- What the exercise asks:
Your output should consist of every record, copied exactly.

### Material for this exercise

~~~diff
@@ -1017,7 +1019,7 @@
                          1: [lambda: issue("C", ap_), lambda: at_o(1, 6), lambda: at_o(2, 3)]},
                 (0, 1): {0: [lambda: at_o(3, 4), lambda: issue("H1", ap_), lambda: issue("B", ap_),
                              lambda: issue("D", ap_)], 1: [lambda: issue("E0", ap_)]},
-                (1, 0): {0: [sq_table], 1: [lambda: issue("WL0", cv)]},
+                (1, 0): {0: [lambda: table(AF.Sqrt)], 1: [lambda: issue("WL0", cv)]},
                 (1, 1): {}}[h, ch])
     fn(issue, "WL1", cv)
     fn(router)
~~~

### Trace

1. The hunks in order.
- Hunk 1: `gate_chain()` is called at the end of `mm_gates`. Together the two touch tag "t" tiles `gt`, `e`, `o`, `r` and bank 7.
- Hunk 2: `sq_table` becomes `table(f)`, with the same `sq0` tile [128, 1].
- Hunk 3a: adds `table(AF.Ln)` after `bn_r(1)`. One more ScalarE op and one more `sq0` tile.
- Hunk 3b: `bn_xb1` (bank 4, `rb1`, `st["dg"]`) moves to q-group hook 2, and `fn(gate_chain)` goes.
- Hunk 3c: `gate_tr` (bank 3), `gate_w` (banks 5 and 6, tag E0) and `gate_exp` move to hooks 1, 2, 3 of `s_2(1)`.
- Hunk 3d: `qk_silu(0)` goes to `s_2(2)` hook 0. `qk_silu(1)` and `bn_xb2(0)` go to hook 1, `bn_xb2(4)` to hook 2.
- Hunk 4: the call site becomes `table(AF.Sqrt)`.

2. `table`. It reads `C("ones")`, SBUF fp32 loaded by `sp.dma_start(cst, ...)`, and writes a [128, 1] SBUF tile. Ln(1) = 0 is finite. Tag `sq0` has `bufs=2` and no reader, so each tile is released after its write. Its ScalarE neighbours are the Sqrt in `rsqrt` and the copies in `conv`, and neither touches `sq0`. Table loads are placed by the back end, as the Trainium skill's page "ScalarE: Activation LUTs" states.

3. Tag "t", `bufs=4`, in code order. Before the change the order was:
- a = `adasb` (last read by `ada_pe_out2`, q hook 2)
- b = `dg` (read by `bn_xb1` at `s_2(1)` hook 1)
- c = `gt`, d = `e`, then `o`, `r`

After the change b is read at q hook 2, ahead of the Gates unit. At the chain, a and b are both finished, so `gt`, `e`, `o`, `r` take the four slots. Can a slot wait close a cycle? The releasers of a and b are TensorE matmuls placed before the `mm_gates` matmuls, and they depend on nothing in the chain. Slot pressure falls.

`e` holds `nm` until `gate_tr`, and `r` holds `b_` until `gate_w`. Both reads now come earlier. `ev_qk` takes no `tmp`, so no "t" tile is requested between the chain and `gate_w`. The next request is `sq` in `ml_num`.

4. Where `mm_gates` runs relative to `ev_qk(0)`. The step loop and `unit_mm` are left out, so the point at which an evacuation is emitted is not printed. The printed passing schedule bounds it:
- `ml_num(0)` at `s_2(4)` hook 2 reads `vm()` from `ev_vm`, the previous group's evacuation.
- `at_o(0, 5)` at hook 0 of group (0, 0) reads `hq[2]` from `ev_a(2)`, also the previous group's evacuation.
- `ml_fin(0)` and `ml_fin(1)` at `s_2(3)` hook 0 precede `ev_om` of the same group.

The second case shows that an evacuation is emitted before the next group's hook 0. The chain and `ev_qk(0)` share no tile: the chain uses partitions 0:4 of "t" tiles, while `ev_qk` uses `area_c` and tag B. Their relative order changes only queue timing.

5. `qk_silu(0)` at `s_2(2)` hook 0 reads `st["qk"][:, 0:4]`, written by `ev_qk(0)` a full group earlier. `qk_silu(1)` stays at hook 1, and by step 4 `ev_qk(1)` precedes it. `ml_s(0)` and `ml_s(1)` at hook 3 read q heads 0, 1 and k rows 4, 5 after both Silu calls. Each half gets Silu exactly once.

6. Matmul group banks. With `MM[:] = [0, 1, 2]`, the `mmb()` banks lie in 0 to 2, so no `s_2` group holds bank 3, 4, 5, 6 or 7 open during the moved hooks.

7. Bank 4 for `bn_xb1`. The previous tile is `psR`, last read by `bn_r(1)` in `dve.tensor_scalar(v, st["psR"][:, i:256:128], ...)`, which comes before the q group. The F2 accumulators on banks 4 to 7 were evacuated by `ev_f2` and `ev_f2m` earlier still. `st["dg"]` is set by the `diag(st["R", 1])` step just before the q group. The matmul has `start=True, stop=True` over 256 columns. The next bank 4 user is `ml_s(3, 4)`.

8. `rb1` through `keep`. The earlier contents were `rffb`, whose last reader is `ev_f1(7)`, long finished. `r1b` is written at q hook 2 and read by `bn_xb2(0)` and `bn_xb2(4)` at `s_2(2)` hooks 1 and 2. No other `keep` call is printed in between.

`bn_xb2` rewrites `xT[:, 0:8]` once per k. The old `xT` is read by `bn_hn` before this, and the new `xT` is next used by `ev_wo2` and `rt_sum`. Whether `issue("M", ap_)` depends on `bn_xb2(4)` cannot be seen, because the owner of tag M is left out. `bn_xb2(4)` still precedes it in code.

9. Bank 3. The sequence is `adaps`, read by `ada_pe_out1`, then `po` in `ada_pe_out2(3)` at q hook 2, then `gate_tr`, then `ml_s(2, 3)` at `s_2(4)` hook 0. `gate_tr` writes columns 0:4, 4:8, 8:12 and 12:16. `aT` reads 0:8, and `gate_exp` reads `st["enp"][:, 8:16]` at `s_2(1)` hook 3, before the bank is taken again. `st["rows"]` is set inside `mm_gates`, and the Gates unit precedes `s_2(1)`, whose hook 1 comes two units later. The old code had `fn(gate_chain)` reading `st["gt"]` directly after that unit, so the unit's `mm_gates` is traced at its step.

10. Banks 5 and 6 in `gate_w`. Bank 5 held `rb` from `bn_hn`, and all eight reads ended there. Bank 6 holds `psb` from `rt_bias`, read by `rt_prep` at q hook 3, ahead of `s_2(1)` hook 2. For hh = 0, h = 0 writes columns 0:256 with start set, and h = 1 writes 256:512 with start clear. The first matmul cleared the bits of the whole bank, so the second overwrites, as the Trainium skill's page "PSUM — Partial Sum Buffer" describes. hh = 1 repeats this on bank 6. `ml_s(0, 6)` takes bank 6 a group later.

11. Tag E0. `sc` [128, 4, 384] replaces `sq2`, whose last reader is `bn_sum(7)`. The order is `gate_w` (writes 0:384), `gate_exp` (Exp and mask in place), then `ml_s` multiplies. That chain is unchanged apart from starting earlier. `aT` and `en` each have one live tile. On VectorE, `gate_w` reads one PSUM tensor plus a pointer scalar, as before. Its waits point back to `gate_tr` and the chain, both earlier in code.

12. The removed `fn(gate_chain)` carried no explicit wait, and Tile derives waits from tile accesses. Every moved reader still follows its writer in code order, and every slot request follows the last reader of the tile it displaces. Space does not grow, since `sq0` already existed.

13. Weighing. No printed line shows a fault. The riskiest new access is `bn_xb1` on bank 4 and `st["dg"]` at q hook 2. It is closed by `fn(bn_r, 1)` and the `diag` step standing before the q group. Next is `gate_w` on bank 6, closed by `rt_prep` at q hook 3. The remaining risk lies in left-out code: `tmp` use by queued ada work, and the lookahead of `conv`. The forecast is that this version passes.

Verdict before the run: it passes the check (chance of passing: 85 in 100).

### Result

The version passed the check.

######

- Reply to the task:
~~~diff
@@ -1017,7 +1019,7 @@
                          1: [lambda: issue("C", ap_), lambda: at_o(1, 6), lambda: at_o(2, 3)]},
                 (0, 1): {0: [lambda: at_o(3, 4), lambda: issue("H1", ap_), lambda: issue("B", ap_),
                              lambda: issue("D", ap_)], 1: [lambda: issue("E0", ap_)]},
-                (1, 0): {0: [sq_table], 1: [lambda: issue("WL0", cv)]},
+                (1, 0): {0: [lambda: table(AF.Sqrt)], 1: [lambda: issue("WL0", cv)]},
                 (1, 1): {}}[h, ch])
     fn(issue, "WL1", cv)
     fn(router)
~~~

### Trace

1. The hunks in order.
- Hunk 1: `gate_chain()` is called at the end of `mm_gates`. Together the two touch tag "t" tiles `gt`, `e`, `o`, `r` and bank 7.
- Hunk 2: `sq_table` becomes `table(f)`, with the same `sq0` tile [128, 1].
- Hunk 3a: adds `table(AF.Ln)` after `bn_r(1)`. One more ScalarE op and one more `sq0` tile.
- Hunk 3b: `bn_xb1` (bank 4, `rb1`, `st["dg"]`) moves to q-group hook 2, and `fn(gate_chain)` goes.
- Hunk 3c: `gate_tr` (bank 3), `gate_w` (banks 5 and 6, tag E0) and `gate_exp` move to hooks 1, 2, 3 of `s_2(1)`.
- Hunk 3d: `qk_silu(0)` goes to `s_2(2)` hook 0. `qk_silu(1)` and `bn_xb2(0)` go to hook 1, `bn_xb2(4)` to hook 2.
- Hunk 4: the call site becomes `table(AF.Sqrt)`.

2. `table`. It reads `C("ones")`, SBUF fp32 loaded by `sp.dma_start(cst, ...)`, and writes a [128, 1] SBUF tile. Ln(1) = 0 is finite. Tag `sq0` has `bufs=2` and no reader, so each tile is released after its write. Its ScalarE neighbours are the Sqrt in `rsqrt` and the copies in `conv`, and neither touches `sq0`. Table loads are placed by the back end, as the Trainium skill's page "ScalarE: Activation LUTs" states.

3. Tag "t", `bufs=4`, in code order. Before the change the order was:
- a = `adasb` (last read by `ada_pe_out2`, q hook 2)
- b = `dg` (read by `bn_xb1` at `s_2(1)` hook 1)
- c = `gt`, d = `e`, then `o`, `r`

After the change b is read at q hook 2, ahead of the Gates unit. At the chain, a and b are both finished, so `gt`, `e`, `o`, `r` take the four slots. Can a slot wait close a cycle? The releasers of a and b are TensorE matmuls placed before the `mm_gates` matmuls, and they depend on nothing in the chain. Slot pressure falls.

`e` holds `nm` until `gate_tr`, and `r` holds `b_` until `gate_w`. Both reads now come earlier. `ev_qk` takes no `tmp`, so no "t" tile is requested between the chain and `gate_w`. The next request is `sq` in `ml_num`.

4. Where `mm_gates` runs relative to `ev_qk(0)`. The step loop and `unit_mm` are left out, so the point at which an evacuation is emitted is not printed. The printed passing schedule bounds it:
- `ml_num(0)` at `s_2(4)` hook 2 reads `vm()` from `ev_vm`, the previous group's evacuation.
- `at_o(0, 5)` at hook 0 of group (0, 0) reads `hq[2]` from `ev_a(2)`, also the previous group's evacuation.
- `ml_fin(0)` and `ml_fin(1)` at `s_2(3)` hook 0 precede `ev_om` of the same group.

The second case shows that an evacuation is emitted before the next group's hook 0. The chain and `ev_qk(0)` share no tile: the chain uses partitions 0:4 of "t" tiles, while `ev_qk` uses `area_c` and tag B. Their relative order changes only queue timing.

5. `qk_silu(0)` at `s_2(2)` hook 0 reads `st["qk"][:, 0:4]`, written by `ev_qk(0)` a full group earlier. `qk_silu(1)` stays at hook 1, and by step 4 `ev_qk(1)` precedes it. `ml_s(0)` and `ml_s(1)` at hook 3 read q heads 0, 1 and k rows 4, 5 after both Silu calls. Each half gets Silu exactly once.

6. Matmul group banks. With `MM[:] = [0, 1, 2]`, the `mmb()` banks lie in 0 to 2, so no `s_2` group holds bank 3, 4, 5, 6 or 7 open during the moved hooks.

7. Bank 4 for `bn_xb1`. The previous tile is `psR`, last read by `bn_r(1)` in `dve.tensor_scalar(v, st["psR"][:, i:256:128], ...)`, which comes before the q group. The F2 accumulators on banks 4 to 7 were evacuated by `ev_f2` and `ev_f2m` earlier still. `st["dg"]` is set by the `diag(st["R", 1])` step just before the q group. The matmul has `start=True, stop=True` over 256 columns. The next bank 4 user is `ml_s(3, 4)`.

8. `rb1` through `keep`. The earlier contents were `rffb`, whose last reader is `ev_f1(7)`, long finished. `r1b` is written at q hook 2 and read by `bn_xb2(0)` and `bn_xb2(4)` at `s_2(2)` hooks 1 and 2. No other `keep` call is printed in between.

`bn_xb2` rewrites `xT[:, 0:8]` once per k. The old `xT` is read by `bn_hn` before this, and the new `xT` is next used by `ev_wo2` and `rt_sum`. Whether `issue("M", ap_)` depends on `bn_xb2(4)` cannot be seen, because the owner of tag M is left out. `bn_xb2(4)` still precedes it in code.

9. Bank 3. The sequence is `adaps`, read by `ada_pe_out1`, then `po` in `ada_pe_out2(3)` at q hook 2, then `gate_tr`, then `ml_s(2, 3)` at `s_2(4)` hook 0. `gate_tr` writes columns 0:4, 4:8, 8:12 and 12:16. `aT` reads 0:8, and `gate_exp` reads `st["enp"][:, 8:16]` at `s_2(1)` hook 3, before the bank is taken again. `st["rows"]` is set inside `mm_gates`, and the Gates unit precedes `s_2(1)`, whose hook 1 comes two units later. The old code had `fn(gate_chain)` reading `st["gt"]` directly after that unit, so the unit's `mm_gates` is traced at its step.

10. Banks 5 and 6 in `gate_w`. Bank 5 held `rb` from `bn_hn`, and all eight reads ended there. Bank 6 holds `psb` from `rt_bias`, read by `rt_prep` at q hook 3, ahead of `s_2(1)` hook 2. For hh = 0, h = 0 writes columns 0:256 with start set, and h = 1 writes 256:512 with start clear. The first matmul cleared the bits of the whole bank, so the second overwrites, as the Trainium skill's page "PSUM — Partial Sum Buffer" describes. hh = 1 repeats this on bank 6. `ml_s(0, 6)` takes bank 6 a group later.

11. Tag E0. `sc` [128, 4, 384] replaces `sq2`, whose last reader is `bn_sum(7)`. The order is `gate_w` (writes 0:384), `gate_exp` (Exp and mask in place), then `ml_s` multiplies. That chain is unchanged apart from starting earlier. `aT` and `en` each have one live tile. On VectorE, `gate_w` reads one PSUM tensor plus a pointer scalar, as before. Its waits point back to `gate_tr` and the chain, both earlier in code.

12. The removed `fn(gate_chain)` carried no explicit wait, and Tile derives waits from tile accesses. Every moved reader still follows its writer in code order, and every slot request follows the last reader of the tile it displaces. Space does not grow, since `sq0` already existed.

13. Weighing. No printed line shows a fault. The riskiest new access is `bn_xb1` on bank 4 and `st["dg"]` at q hook 2. It is closed by `fn(bn_r, 1)` and the `diag` step standing before the q group. Next is `gate_w` on bank 6, closed by `rt_prep` at q hook 3. The remaining risk lies in left-out code: `tmp` use by queued ada work, and the lookahead of `conv`. The forecast is that this version passes.

Verdict before the run: it passes the check (chance of passing: 85 in 100).

### Result

The version passed the check.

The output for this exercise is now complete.